**WORK INSTRUCTION**
Pull out of the data below the stretch of lines bounded by the one containing "- mlstm_act: rows 0–2 after rms_act." and the one containing "4. mod_row is", both bounds included, unchanged.

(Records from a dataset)
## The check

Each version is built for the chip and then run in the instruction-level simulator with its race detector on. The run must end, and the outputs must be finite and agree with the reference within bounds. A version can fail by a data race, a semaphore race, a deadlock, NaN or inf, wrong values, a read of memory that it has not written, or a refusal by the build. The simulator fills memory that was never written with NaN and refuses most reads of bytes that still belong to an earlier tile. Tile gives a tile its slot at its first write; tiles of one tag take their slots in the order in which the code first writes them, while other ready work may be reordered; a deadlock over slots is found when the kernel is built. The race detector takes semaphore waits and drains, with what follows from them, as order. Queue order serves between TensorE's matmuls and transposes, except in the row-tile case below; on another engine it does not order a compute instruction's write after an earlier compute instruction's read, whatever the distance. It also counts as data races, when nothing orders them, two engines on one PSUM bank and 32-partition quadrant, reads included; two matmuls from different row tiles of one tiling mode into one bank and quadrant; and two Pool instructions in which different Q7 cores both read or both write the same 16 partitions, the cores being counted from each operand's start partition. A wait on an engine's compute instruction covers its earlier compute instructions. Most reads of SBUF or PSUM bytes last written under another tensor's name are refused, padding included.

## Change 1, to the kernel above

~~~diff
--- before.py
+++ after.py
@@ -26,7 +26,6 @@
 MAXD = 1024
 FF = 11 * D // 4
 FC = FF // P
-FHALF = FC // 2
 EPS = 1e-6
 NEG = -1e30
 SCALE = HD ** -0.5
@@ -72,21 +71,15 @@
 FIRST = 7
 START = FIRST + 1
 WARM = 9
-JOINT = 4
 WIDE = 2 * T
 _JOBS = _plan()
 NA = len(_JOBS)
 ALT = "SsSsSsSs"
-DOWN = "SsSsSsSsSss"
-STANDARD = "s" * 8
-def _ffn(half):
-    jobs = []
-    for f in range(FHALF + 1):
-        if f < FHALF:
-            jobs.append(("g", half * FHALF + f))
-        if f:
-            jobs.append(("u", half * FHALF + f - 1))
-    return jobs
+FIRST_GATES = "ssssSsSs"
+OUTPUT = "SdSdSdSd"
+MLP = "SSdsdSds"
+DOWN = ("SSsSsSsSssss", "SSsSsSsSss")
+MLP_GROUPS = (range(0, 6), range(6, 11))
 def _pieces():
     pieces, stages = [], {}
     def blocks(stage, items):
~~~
* * *
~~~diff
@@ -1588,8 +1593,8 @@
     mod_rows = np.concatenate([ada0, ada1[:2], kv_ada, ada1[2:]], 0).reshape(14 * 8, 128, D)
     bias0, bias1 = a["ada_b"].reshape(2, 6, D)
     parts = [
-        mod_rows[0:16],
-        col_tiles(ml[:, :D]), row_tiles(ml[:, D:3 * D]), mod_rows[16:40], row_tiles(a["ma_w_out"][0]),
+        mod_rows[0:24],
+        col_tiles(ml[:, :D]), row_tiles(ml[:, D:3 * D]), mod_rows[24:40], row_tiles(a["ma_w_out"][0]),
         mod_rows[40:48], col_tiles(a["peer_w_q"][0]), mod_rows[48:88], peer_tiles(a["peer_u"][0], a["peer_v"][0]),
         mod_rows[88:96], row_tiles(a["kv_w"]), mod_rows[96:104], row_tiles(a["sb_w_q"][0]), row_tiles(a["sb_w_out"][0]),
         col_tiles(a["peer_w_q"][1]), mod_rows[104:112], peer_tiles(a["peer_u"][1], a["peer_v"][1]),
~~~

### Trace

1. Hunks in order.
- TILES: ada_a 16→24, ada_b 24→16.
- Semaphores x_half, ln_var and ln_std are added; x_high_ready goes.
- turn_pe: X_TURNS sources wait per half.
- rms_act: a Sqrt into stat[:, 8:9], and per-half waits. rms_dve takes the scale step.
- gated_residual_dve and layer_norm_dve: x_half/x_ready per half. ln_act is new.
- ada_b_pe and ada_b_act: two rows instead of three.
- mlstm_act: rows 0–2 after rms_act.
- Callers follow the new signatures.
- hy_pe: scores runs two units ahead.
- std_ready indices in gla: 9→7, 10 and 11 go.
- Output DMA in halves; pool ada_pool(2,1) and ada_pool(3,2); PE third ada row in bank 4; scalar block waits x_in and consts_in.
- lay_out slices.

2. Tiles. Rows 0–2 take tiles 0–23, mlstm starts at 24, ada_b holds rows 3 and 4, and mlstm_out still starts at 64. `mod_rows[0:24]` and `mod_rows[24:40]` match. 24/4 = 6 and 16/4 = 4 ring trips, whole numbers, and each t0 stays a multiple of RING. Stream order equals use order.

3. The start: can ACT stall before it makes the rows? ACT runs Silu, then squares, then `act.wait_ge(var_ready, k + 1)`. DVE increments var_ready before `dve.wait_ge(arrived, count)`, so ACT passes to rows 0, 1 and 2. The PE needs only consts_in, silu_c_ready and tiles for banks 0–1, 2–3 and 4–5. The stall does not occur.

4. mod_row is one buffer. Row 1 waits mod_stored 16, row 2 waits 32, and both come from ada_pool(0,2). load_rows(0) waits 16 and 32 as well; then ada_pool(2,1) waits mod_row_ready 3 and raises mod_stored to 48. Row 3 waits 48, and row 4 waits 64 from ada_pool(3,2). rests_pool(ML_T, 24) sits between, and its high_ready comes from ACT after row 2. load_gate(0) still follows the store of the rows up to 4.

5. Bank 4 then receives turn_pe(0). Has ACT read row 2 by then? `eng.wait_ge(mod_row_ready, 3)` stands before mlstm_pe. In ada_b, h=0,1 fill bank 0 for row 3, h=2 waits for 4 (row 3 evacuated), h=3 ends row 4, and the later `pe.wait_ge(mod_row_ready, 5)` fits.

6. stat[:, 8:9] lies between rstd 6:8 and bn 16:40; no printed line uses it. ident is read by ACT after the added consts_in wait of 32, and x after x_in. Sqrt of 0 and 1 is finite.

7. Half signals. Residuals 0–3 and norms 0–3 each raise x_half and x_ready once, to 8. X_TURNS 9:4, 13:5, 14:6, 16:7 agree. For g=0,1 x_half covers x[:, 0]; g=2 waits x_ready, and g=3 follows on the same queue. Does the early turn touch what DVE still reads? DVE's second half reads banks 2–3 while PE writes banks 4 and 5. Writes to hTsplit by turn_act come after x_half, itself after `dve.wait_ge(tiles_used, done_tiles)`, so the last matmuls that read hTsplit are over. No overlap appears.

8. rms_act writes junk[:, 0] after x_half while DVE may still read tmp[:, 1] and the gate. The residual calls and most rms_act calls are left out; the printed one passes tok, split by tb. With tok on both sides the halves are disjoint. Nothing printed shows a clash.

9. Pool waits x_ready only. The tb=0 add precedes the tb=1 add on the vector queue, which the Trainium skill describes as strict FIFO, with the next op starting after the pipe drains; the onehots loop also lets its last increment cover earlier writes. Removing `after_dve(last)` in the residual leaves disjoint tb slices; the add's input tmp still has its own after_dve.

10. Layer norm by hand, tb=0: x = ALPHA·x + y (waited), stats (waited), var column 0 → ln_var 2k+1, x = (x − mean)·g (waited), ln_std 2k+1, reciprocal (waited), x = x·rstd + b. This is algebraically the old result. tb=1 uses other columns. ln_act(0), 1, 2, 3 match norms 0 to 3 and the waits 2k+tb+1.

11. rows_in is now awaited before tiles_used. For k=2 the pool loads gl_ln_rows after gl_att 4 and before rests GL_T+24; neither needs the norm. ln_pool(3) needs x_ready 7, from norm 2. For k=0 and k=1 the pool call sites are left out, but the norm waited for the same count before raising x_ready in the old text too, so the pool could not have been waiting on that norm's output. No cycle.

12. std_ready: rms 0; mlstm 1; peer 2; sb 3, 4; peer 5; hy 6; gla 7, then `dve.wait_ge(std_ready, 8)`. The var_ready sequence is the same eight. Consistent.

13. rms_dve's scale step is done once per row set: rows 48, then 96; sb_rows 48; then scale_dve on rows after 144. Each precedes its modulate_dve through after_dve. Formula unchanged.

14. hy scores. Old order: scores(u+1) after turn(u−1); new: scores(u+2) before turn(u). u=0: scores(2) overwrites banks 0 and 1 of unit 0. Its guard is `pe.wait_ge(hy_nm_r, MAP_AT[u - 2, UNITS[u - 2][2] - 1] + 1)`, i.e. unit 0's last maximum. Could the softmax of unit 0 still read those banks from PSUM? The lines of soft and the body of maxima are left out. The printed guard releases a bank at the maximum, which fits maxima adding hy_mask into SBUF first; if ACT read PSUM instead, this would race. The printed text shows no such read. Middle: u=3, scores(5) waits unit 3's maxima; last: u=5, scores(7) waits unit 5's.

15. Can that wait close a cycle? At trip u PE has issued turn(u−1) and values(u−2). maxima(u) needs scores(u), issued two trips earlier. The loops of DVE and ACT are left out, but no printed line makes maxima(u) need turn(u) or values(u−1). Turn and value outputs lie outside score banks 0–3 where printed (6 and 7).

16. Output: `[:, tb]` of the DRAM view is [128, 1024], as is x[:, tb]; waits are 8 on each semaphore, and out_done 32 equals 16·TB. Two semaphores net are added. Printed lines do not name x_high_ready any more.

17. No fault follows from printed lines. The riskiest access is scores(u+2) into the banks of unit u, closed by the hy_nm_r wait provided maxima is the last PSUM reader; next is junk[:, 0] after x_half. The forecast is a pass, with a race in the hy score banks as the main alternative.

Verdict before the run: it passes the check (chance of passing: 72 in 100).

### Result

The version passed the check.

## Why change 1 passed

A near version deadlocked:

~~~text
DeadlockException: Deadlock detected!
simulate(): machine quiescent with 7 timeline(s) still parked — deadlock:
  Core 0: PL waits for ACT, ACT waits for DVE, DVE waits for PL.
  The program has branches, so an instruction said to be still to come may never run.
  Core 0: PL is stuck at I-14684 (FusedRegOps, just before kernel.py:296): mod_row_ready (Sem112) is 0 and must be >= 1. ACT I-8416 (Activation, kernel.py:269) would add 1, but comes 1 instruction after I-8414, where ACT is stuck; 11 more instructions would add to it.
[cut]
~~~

**OUTPUT**
- mlstm_act: rows 0–2 after rms_act.
- Callers follow the new signatures.
- hy_pe: scores runs two units ahead.
- std_ready indices in gla: 9→7, 10 and 11 go.
- Output DMA in halves; pool ada_pool(2,1) and ada_pool(3,2); PE third ada row in bank 4; scalar block waits x_in and consts_in.
- lay_out slices.

2. Tiles. Rows 0–2 take tiles 0–23, mlstm starts at 24, ada_b holds rows 3 and 4, and mlstm_out still starts at 64. `mod_rows[0:24]` and `mod_rows[24:40]` match. 24/4 = 6 and 16/4 = 4 ring trips, whole numbers, and each t0 stays a multiple of RING. Stream order equals use order.

3. The start: can ACT stall before it makes the rows? ACT runs Silu, then squares, then `act.wait_ge(var_ready, k + 1)`. DVE increments var_ready before `dve.wait_ge(arrived, count)`, so ACT passes to rows 0, 1 and 2. The PE needs only consts_in, silu_c_ready and tiles for banks 0–1, 2–3 and 4–5. The stall does not occur.

4. mod_row is one buffer. Row 1 waits mod_stored 16, row 2 waits 32, and both come from ada_pool(0,2). load_rows(0) waits 16 and 32 as well; then ada_pool(2,1) waits mod_row_ready 3 and raises mod_stored to 48. Row 3 waits 48, and row 4 waits 64 from ada_pool(3,2). rests_pool(ML_T, 24) sits between, and its high_ready comes from ACT after row 2. load_gate(0) still follows the store of the rows up to 4.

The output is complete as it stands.